= EXERCISE BRIEF =
Find the lines below in which the string "splits" occurs. Copy each one.
= Beginning of Section =
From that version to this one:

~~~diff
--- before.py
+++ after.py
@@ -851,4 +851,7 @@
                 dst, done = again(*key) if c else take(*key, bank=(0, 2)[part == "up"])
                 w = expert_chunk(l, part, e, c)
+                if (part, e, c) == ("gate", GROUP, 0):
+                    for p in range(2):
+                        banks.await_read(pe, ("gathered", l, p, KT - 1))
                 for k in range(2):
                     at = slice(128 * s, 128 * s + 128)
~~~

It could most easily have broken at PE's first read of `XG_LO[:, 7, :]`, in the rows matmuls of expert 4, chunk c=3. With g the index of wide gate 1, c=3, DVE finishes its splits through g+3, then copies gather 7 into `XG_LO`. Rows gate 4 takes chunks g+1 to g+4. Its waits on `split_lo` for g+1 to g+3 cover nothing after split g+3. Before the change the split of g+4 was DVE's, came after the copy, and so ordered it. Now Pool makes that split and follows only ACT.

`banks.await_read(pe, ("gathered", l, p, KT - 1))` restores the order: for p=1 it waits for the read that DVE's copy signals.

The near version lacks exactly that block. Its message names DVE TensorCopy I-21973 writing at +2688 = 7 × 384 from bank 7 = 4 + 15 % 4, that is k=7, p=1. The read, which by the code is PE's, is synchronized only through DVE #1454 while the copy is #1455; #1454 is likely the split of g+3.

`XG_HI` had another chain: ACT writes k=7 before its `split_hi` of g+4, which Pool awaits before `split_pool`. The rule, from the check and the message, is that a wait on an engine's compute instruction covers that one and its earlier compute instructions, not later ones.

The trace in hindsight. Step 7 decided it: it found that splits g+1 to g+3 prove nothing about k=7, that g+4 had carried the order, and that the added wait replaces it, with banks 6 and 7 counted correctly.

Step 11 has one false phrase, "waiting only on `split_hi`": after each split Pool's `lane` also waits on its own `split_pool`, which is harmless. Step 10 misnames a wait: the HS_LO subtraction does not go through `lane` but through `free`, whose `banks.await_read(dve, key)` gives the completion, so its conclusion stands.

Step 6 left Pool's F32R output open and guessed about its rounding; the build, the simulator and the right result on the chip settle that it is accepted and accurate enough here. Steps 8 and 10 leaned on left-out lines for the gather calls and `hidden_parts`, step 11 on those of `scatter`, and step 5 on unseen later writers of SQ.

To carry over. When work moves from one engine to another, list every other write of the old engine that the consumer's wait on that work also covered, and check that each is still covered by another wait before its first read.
= End of Section =
= REPLY TO THE EXERCISE =
It could most easily have broken at PE's first read of `XG_LO[:, 7, :]`, in the rows matmuls of expert 4, chunk c=3. With g the index of wide gate 1, c=3, DVE finishes its splits through g+3, then copies gather 7 into `XG_LO`. Rows gate 4 takes chunks g+1 to g+4. Its waits on `split_lo` for g+1 to g+3 cover nothing after split g+3. Before the change the split of g+4 was DVE's, came after the copy, and so ordered it. Now Pool makes that split and follows only ACT.
The trace in hindsight. Step 7 decided it: it found that splits g+1 to g+3 prove nothing about k=7, that g+4 had carried the order, and that the added wait replaces it, with banks 6 and 7 counted correctly.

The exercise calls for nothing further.